%%

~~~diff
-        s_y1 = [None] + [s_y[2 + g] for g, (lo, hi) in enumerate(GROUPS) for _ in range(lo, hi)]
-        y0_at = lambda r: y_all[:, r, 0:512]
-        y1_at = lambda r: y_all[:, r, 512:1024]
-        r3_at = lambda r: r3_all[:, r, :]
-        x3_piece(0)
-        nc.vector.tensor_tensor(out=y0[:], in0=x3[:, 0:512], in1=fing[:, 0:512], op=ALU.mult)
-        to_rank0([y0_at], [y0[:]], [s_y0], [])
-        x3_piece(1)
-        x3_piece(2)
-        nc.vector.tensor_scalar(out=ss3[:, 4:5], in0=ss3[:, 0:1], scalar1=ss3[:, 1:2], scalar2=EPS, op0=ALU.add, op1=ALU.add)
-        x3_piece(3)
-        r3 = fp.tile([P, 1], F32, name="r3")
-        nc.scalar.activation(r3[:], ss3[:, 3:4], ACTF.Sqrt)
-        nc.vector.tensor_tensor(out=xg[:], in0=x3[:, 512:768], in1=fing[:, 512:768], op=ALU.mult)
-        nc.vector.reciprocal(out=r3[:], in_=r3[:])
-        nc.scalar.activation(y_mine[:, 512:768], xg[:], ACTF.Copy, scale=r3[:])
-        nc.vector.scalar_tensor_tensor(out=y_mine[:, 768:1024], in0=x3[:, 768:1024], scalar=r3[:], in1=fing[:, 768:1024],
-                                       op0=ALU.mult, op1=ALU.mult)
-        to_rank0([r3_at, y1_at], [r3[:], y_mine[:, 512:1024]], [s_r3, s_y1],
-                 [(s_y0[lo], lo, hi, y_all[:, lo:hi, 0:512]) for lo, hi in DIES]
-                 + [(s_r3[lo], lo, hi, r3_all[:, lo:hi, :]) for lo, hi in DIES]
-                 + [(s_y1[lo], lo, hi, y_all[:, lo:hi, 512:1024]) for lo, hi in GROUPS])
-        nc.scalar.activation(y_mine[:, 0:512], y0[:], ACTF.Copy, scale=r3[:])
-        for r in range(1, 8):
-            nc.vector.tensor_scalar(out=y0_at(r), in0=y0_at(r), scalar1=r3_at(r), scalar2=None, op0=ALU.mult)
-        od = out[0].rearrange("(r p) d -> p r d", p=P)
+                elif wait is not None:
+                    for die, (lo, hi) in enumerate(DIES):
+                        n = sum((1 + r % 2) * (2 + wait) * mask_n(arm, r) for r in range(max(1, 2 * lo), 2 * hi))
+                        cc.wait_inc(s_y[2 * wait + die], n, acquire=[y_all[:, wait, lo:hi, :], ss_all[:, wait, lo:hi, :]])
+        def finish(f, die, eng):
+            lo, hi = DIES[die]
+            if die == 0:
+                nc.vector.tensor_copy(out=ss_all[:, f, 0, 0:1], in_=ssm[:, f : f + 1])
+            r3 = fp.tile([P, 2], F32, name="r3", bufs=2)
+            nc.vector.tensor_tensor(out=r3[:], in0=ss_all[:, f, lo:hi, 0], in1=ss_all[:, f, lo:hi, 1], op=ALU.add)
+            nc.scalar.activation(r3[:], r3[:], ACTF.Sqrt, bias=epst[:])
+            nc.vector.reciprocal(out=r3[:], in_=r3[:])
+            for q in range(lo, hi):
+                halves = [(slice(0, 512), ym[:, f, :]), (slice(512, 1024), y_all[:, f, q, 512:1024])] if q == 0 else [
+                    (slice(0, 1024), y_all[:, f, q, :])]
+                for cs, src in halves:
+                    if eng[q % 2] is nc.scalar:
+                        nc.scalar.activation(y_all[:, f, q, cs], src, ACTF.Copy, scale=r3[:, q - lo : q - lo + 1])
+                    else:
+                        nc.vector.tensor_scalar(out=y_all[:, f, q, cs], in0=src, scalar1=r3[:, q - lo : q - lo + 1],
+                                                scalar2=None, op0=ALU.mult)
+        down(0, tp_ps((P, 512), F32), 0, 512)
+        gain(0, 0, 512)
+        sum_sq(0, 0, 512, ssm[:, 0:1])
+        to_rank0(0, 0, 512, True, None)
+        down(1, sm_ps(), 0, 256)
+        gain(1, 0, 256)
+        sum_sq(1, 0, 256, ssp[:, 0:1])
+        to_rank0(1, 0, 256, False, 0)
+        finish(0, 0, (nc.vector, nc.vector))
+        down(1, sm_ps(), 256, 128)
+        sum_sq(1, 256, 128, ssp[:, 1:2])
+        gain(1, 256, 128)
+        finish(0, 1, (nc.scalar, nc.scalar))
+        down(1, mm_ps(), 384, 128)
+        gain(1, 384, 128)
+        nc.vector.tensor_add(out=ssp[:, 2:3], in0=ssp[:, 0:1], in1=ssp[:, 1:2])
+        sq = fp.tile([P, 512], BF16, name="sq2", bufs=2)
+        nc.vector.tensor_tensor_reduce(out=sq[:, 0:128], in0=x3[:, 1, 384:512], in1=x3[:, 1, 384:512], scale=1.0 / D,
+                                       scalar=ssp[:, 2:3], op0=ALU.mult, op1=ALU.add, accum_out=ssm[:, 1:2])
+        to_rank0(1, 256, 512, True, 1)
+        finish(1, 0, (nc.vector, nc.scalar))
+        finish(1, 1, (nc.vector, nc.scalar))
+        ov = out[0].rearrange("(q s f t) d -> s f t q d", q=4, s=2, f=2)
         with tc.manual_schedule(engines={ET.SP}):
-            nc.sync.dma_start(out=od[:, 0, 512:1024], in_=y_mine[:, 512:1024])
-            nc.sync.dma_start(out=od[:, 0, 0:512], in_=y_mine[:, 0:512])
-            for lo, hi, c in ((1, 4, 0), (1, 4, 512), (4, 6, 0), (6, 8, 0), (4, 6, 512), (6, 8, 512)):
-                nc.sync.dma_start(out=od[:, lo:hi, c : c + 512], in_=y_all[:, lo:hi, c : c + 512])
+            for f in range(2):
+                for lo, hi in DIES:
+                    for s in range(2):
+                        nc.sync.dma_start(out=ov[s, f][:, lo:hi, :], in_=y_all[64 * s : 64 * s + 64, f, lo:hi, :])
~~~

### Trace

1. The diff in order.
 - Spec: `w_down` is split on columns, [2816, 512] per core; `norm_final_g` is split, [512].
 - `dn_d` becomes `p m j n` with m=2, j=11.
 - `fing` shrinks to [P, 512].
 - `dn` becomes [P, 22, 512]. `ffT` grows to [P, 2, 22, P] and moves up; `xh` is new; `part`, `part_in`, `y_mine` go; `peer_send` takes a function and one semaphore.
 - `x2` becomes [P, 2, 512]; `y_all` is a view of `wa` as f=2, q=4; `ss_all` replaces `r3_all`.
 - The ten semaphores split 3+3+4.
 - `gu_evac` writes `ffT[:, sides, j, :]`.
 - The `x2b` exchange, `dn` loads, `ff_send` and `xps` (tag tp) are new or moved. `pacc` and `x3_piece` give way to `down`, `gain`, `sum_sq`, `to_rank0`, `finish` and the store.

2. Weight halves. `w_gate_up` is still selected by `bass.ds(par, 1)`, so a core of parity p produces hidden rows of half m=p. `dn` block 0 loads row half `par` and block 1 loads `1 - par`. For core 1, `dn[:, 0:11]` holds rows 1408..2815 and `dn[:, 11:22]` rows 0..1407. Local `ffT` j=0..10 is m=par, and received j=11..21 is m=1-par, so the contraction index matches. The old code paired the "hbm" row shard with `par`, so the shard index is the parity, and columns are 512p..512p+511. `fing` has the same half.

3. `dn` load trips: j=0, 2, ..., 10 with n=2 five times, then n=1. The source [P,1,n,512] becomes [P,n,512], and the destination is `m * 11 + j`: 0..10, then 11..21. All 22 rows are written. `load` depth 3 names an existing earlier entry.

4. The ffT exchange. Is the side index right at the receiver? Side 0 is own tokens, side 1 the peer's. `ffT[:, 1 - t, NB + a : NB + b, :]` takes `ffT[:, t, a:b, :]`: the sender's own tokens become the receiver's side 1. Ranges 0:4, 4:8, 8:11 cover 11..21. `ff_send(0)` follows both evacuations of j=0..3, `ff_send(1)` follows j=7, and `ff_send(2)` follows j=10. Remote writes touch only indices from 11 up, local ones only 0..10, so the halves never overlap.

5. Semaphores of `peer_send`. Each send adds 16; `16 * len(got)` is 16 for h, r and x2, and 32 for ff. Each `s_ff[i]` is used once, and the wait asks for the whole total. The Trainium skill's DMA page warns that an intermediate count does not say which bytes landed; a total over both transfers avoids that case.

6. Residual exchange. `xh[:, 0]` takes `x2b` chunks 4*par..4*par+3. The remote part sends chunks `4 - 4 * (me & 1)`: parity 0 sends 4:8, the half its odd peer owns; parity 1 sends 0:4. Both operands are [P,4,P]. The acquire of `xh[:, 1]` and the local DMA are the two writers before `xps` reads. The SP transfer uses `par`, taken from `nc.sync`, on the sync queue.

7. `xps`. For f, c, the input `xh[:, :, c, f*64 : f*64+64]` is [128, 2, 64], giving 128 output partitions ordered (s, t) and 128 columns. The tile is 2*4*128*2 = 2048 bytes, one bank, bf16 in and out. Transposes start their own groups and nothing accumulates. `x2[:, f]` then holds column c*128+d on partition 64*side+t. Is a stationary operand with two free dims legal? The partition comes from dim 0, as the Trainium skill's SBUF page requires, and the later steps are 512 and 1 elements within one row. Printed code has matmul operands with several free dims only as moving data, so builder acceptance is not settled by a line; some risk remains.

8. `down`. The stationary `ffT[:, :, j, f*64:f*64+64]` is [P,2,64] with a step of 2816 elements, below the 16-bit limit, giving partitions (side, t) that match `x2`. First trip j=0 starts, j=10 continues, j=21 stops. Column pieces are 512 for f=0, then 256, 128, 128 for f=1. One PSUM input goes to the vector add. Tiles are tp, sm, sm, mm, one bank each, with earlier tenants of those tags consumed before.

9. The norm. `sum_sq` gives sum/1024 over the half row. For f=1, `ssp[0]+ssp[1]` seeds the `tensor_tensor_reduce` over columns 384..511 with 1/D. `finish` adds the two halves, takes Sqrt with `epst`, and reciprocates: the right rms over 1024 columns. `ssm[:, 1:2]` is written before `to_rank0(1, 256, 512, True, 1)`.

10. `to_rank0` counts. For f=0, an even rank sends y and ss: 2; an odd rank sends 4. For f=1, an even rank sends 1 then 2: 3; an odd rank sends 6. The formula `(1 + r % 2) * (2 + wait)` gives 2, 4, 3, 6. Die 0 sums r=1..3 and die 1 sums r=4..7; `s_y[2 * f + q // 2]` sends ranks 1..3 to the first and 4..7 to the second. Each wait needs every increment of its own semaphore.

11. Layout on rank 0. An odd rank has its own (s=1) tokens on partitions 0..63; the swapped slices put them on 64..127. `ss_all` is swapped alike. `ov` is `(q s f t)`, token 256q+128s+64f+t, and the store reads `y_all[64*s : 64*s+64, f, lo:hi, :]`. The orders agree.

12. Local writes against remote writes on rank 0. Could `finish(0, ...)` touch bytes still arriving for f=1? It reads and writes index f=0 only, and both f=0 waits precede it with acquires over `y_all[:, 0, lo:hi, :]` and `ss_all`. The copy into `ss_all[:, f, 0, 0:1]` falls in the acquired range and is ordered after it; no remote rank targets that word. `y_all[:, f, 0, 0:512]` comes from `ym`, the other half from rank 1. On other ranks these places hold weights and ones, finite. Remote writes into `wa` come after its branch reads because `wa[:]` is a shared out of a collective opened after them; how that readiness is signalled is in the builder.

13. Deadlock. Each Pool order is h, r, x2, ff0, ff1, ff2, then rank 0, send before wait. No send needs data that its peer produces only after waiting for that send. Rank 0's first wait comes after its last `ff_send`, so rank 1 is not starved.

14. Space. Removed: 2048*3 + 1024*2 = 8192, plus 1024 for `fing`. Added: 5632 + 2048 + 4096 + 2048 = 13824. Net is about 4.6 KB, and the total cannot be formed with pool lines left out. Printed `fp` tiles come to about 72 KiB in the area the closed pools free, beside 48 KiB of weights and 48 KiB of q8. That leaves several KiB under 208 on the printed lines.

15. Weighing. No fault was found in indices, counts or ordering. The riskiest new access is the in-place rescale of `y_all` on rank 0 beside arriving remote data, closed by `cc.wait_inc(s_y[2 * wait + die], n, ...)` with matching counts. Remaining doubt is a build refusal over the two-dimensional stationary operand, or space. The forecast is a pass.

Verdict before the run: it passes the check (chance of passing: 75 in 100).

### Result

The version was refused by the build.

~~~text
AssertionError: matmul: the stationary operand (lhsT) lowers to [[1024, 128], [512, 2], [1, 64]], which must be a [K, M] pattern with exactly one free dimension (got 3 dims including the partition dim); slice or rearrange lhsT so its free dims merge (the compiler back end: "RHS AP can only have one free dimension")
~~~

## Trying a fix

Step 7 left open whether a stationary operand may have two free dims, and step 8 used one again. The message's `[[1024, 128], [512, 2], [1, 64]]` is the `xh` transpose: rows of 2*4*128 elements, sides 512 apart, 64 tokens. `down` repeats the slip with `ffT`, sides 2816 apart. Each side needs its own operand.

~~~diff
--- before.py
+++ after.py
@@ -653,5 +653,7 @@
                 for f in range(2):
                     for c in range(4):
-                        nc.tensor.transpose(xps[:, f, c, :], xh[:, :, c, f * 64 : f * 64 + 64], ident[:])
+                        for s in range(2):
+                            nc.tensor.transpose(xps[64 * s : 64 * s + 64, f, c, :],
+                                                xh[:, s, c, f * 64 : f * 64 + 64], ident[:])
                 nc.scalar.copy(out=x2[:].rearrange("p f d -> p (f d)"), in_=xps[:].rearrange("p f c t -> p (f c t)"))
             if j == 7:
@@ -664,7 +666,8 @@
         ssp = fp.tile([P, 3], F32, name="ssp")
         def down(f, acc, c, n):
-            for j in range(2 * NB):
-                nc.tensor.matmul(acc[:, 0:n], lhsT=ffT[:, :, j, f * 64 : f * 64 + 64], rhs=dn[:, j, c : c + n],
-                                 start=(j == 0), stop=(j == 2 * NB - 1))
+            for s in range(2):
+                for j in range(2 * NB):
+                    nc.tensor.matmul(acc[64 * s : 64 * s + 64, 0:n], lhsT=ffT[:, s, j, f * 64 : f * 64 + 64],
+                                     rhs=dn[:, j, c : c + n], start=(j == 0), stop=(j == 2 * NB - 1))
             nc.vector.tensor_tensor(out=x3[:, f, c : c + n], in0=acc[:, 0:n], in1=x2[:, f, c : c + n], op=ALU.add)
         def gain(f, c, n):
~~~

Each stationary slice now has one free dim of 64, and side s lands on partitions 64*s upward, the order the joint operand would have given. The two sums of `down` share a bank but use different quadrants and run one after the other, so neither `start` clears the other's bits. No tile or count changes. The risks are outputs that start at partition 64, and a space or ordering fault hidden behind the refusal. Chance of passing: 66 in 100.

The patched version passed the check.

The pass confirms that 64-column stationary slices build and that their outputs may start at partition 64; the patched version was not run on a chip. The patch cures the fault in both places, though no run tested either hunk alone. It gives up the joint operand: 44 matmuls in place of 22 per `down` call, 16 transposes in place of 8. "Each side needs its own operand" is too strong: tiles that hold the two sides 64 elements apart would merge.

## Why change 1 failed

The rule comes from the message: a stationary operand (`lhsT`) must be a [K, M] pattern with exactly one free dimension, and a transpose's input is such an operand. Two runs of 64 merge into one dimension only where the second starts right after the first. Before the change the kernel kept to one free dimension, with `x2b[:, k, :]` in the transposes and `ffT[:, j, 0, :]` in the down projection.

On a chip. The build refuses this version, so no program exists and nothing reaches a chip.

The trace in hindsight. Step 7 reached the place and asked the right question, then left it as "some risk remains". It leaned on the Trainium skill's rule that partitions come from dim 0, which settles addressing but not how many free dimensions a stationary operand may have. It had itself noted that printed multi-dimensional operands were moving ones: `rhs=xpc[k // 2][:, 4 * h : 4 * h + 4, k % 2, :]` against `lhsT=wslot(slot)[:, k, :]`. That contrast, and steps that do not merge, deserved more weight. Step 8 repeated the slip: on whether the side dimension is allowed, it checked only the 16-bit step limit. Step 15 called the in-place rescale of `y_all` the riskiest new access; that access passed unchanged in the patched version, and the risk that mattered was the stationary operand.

%%

Your objective> Begin with the line above that has "4. The ffT exchange." and continue through the line that has "6. Residual exchange.", setting each one down exactly. Stop there.

Response box>
4. The ffT exchange. Is the side index right at the receiver? Side 0 is own tokens, side 1 the peer's. `ffT[:, 1 - t, NB + a : NB + b, :]` takes `ffT[:, t, a:b, :]`: the sender's own tokens become the receiver's side 1. Ranges 0:4, 4:8, 8:11 cover 11..21. `ff_send(0)` follows both evacuations of j=0..3, `ff_send(1)` follows j=7, and `ff_send(2)` follows j=10. Remote writes touch only indices from 11 up, local ones only 0..10, so the halves never overlap.

5. Semaphores of `peer_send`. Each send adds 16; `16 * len(got)` is 16 for h, r and x2, and 32 for ff. Each `s_ff[i]` is used once, and the wait asks for the whole total. The Trainium skill's DMA page warns that an intermediate count does not say which bytes landed; a total over both transfers avoids that case.

6. Residual exchange. `xh[:, 0]` takes `x2b` chunks 4*par..4*par+3. The remote part sends chunks `4 - 4 * (me & 1)`: parity 0 sends 4:8, the half its odd peer owns; parity 1 sends 0:4. Both operands are [P,4,P]. The acquire of `xh[:, 1]` and the local DMA are the two writers before `xps` reads. The SP transfer uses `par`, taken from `nc.sync`, on the sync queue.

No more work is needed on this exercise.